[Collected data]
__________

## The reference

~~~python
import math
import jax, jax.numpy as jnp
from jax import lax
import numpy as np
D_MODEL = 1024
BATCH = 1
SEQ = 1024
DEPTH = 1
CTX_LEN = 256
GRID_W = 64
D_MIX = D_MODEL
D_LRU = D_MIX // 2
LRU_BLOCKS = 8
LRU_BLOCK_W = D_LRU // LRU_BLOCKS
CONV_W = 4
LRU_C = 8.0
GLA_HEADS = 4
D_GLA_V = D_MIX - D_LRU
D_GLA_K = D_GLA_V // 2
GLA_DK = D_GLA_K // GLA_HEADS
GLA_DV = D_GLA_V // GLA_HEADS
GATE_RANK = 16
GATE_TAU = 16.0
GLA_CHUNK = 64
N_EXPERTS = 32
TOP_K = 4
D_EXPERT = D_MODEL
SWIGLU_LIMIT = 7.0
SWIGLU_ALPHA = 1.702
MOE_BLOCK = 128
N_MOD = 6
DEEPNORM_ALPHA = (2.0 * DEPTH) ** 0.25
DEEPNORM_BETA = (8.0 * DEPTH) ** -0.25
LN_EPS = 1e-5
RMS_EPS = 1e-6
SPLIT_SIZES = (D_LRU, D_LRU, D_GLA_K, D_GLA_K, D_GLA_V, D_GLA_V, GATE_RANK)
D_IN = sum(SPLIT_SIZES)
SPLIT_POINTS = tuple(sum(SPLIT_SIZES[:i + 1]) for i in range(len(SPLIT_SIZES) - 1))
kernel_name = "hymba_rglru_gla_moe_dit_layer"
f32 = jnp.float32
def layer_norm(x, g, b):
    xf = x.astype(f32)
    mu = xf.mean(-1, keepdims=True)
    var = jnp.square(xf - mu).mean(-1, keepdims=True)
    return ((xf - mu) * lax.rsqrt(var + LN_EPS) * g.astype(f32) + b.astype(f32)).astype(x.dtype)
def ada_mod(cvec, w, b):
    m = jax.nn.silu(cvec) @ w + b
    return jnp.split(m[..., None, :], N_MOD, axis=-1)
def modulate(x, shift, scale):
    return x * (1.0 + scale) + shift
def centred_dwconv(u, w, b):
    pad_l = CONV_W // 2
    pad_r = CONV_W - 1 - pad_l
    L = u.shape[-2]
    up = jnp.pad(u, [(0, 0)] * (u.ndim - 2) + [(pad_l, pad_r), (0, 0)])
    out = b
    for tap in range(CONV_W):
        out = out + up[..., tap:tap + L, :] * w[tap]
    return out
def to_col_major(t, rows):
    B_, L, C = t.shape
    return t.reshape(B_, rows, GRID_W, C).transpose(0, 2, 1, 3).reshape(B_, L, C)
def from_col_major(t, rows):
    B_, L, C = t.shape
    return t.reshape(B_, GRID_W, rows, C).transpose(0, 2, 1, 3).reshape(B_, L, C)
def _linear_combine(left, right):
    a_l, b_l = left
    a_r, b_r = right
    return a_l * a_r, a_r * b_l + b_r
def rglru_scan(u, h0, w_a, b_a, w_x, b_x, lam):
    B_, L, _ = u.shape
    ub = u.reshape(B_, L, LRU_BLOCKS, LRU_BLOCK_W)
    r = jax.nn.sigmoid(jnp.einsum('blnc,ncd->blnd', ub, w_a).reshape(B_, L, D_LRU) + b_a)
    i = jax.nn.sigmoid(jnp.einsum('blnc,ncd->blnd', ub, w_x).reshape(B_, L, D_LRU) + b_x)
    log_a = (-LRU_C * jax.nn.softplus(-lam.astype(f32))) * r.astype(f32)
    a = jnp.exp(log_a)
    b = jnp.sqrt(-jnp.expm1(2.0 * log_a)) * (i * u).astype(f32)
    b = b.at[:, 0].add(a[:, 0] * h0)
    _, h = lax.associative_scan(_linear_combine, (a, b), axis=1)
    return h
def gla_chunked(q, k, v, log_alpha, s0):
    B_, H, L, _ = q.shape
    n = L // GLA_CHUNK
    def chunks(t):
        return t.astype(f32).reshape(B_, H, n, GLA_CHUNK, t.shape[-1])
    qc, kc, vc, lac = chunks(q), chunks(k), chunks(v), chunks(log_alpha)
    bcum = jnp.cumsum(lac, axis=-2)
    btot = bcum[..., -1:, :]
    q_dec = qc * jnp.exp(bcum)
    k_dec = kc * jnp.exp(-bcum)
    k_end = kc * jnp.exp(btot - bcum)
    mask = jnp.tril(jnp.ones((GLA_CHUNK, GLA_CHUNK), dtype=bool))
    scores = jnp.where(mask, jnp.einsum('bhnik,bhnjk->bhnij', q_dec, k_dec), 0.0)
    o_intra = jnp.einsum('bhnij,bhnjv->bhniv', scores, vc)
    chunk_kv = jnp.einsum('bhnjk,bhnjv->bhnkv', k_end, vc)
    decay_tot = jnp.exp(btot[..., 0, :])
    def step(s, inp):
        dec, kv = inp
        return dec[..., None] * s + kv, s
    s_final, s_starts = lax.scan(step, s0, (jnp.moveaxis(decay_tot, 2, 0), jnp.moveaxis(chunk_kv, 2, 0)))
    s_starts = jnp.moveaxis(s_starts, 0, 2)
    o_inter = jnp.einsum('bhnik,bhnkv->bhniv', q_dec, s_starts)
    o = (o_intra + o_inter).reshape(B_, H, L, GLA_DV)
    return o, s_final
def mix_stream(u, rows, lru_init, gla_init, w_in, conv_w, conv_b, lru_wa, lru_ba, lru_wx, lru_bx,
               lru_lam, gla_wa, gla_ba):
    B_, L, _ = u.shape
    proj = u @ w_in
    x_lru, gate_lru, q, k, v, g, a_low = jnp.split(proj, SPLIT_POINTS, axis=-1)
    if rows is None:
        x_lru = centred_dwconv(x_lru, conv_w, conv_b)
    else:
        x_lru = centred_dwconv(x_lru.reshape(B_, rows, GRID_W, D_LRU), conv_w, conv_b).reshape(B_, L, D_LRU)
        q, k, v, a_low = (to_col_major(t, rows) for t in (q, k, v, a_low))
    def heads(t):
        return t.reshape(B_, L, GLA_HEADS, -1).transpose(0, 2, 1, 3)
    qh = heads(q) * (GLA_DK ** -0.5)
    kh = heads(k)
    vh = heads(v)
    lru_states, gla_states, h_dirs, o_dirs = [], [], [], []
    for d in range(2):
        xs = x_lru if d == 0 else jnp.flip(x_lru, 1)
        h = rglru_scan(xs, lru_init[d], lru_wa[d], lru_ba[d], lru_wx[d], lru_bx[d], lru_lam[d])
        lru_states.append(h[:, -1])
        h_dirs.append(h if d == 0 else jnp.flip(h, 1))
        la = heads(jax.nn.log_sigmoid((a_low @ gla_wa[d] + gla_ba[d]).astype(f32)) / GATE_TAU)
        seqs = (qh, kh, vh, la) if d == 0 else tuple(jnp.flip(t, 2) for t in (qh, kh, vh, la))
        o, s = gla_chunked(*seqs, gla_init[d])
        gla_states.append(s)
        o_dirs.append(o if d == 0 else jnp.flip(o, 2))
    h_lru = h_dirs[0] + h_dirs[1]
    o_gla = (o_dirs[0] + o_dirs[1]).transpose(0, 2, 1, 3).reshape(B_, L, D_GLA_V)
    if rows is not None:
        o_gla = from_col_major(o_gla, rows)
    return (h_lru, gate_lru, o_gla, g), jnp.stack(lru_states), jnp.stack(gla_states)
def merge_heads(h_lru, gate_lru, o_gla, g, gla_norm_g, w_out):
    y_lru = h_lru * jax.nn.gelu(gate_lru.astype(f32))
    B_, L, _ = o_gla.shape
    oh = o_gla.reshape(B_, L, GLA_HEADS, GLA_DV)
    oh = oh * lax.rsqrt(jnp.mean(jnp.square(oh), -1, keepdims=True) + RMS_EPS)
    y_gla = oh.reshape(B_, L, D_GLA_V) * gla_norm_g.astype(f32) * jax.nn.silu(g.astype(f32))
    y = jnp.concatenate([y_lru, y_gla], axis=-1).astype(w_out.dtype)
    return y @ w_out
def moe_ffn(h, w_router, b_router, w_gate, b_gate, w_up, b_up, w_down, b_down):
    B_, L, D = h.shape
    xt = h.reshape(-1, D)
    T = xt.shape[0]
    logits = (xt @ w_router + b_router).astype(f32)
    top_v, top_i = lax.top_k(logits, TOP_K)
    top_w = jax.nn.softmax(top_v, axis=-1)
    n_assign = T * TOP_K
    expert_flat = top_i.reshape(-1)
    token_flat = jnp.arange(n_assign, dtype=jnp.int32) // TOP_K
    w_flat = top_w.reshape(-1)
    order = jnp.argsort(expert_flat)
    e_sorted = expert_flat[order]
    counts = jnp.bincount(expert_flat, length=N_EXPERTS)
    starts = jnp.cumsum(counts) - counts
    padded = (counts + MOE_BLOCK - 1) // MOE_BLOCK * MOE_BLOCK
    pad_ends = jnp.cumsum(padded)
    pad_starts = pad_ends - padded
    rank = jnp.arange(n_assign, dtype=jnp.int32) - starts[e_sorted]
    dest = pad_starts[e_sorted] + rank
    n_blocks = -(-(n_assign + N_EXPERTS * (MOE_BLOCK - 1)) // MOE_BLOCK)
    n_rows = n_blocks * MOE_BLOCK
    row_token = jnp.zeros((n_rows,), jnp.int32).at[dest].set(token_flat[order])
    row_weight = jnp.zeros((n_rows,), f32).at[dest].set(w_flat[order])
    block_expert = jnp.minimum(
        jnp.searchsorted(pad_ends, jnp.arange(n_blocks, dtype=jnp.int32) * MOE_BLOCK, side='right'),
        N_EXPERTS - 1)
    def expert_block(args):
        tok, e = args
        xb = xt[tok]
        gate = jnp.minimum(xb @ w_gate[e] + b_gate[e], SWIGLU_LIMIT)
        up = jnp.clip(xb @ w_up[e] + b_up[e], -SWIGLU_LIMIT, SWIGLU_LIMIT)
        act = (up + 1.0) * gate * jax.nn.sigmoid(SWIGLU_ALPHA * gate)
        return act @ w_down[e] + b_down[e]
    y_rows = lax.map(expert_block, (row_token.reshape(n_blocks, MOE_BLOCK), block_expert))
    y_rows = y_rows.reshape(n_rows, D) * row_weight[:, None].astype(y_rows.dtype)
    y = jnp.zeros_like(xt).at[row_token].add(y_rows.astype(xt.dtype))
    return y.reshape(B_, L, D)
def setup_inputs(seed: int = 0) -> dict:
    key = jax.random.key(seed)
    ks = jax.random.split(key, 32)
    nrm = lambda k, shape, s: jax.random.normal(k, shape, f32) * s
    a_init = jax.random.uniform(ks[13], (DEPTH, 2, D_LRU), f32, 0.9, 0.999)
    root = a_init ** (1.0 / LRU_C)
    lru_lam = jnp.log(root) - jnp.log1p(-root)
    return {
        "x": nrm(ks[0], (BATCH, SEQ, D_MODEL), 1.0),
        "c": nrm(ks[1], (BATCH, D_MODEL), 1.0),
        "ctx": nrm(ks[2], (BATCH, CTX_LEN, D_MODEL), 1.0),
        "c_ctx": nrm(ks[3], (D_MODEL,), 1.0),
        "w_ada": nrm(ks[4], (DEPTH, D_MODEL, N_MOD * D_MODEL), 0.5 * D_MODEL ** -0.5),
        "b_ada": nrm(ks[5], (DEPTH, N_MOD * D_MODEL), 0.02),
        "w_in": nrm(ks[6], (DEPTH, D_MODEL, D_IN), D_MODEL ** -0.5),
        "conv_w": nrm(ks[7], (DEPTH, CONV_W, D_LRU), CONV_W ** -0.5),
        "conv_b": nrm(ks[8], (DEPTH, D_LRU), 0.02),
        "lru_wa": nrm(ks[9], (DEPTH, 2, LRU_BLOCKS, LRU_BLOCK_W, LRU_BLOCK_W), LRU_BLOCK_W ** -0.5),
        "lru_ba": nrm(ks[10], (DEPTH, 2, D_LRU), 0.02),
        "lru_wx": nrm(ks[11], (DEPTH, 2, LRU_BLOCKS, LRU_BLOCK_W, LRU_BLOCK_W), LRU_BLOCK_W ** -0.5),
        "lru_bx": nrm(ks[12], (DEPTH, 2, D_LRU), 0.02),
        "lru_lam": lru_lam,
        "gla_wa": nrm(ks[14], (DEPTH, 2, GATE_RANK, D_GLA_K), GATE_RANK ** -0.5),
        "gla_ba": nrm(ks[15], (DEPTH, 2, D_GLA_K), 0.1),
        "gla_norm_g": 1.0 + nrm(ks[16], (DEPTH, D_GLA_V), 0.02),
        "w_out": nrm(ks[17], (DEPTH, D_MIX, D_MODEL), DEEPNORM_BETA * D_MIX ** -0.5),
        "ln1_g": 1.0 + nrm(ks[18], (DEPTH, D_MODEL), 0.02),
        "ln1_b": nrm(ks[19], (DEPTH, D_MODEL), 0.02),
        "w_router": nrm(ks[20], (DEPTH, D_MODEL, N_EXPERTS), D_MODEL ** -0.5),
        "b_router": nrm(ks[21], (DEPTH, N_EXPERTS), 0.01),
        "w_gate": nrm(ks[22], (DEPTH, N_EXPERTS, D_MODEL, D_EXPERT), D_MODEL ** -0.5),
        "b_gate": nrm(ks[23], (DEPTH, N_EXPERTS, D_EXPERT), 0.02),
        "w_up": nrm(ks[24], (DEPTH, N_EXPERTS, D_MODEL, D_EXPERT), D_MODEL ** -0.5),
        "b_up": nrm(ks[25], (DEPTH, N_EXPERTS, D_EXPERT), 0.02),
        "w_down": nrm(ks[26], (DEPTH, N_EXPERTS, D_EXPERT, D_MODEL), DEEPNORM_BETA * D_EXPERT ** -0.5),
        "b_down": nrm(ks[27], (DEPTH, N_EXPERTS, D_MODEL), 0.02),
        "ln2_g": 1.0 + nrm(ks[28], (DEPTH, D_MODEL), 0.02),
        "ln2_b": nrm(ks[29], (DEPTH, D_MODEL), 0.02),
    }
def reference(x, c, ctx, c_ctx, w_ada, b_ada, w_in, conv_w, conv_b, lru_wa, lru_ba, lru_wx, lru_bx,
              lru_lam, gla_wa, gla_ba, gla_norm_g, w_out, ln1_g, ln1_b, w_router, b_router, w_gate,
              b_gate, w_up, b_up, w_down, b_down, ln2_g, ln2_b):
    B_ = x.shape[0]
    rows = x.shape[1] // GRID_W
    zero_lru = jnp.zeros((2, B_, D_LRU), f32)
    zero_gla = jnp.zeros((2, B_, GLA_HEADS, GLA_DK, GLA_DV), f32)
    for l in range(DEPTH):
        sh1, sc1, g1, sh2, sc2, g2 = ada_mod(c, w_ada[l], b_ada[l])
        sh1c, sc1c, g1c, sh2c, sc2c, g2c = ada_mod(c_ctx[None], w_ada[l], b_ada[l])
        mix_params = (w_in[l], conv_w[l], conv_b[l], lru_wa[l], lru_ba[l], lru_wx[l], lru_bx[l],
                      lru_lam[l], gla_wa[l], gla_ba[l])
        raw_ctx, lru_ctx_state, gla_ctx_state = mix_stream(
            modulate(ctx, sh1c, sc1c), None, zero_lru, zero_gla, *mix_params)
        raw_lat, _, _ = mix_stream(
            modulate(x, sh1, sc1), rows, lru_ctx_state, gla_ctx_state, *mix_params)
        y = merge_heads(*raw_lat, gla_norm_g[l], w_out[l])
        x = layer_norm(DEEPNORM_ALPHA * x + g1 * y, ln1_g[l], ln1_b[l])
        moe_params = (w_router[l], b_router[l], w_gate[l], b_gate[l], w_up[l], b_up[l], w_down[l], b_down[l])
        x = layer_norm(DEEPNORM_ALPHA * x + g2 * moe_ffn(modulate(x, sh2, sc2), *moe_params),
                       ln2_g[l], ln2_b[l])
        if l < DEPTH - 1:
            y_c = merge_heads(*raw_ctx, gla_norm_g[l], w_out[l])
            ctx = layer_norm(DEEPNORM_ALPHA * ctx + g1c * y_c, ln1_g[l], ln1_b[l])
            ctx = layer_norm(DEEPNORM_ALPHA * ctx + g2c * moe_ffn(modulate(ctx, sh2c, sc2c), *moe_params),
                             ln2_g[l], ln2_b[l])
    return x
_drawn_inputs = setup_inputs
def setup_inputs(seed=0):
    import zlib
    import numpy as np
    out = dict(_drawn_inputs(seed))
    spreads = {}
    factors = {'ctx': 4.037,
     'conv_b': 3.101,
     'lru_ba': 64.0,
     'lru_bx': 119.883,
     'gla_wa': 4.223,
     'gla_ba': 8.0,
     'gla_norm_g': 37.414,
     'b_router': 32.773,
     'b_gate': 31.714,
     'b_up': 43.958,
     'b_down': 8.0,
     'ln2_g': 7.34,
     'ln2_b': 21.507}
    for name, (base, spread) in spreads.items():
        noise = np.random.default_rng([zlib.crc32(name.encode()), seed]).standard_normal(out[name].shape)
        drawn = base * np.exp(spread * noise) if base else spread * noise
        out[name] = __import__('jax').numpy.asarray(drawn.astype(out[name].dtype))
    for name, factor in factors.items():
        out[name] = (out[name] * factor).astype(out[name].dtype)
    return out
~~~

__________

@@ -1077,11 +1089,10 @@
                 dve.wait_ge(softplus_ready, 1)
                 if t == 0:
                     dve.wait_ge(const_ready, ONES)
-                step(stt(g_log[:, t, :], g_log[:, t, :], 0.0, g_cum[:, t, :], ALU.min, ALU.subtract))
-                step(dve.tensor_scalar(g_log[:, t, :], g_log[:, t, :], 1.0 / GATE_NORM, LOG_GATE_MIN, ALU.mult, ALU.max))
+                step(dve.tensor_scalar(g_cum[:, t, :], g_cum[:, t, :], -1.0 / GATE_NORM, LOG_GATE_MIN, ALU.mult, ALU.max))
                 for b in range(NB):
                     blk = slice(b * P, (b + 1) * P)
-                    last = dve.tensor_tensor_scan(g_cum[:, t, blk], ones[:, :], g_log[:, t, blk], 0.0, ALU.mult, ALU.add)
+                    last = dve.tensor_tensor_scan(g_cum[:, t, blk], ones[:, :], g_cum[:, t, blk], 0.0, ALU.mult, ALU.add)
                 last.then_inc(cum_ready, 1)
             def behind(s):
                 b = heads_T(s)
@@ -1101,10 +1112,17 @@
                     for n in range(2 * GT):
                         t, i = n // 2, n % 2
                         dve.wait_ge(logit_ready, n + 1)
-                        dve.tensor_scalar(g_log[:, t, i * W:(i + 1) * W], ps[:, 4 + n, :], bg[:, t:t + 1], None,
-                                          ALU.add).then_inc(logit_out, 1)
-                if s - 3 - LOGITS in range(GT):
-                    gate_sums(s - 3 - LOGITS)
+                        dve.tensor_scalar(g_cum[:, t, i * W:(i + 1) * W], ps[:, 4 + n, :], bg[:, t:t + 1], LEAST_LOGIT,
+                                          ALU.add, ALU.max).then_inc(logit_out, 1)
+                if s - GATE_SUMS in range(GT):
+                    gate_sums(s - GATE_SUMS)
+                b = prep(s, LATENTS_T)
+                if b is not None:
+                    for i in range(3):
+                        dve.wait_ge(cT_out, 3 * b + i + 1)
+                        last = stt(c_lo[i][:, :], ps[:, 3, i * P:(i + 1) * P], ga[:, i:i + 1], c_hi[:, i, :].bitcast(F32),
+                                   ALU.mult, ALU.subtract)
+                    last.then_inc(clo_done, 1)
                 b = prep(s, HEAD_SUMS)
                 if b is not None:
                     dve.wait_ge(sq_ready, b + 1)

__________

→ **WORK INSTRUCTIONS**
Of all the entries above, repeat only the lines from the line that has "## The reference" to the line that has "var = jnp.square(xf", both lines included, exactly.

→ **ANSWER FOR THE TASK**
## The reference

~~~python
import math
import jax, jax.numpy as jnp
from jax import lax
import numpy as np
D_MODEL = 1024
BATCH = 1
SEQ = 1024
DEPTH = 1
CTX_LEN = 256
GRID_W = 64
D_MIX = D_MODEL
D_LRU = D_MIX // 2
LRU_BLOCKS = 8
LRU_BLOCK_W = D_LRU // LRU_BLOCKS
CONV_W = 4
LRU_C = 8.0
GLA_HEADS = 4
D_GLA_V = D_MIX - D_LRU
D_GLA_K = D_GLA_V // 2
GLA_DK = D_GLA_K // GLA_HEADS
GLA_DV = D_GLA_V // GLA_HEADS
GATE_RANK = 16
GATE_TAU = 16.0
GLA_CHUNK = 64
N_EXPERTS = 32
TOP_K = 4
D_EXPERT = D_MODEL
SWIGLU_LIMIT = 7.0
SWIGLU_ALPHA = 1.702
MOE_BLOCK = 128
N_MOD = 6
DEEPNORM_ALPHA = (2.0 * DEPTH) ** 0.25
DEEPNORM_BETA = (8.0 * DEPTH) ** -0.25
LN_EPS = 1e-5
RMS_EPS = 1e-6
SPLIT_SIZES = (D_LRU, D_LRU, D_GLA_K, D_GLA_K, D_GLA_V, D_GLA_V, GATE_RANK)
D_IN = sum(SPLIT_SIZES)
SPLIT_POINTS = tuple(sum(SPLIT_SIZES[:i + 1]) for i in range(len(SPLIT_SIZES) - 1))
kernel_name = "hymba_rglru_gla_moe_dit_layer"
f32 = jnp.float32
def layer_norm(x, g, b):
    xf = x.astype(f32)
    mu = xf.mean(-1, keepdims=True)
    var = jnp.square(xf - mu).mean(-1, keepdims=True)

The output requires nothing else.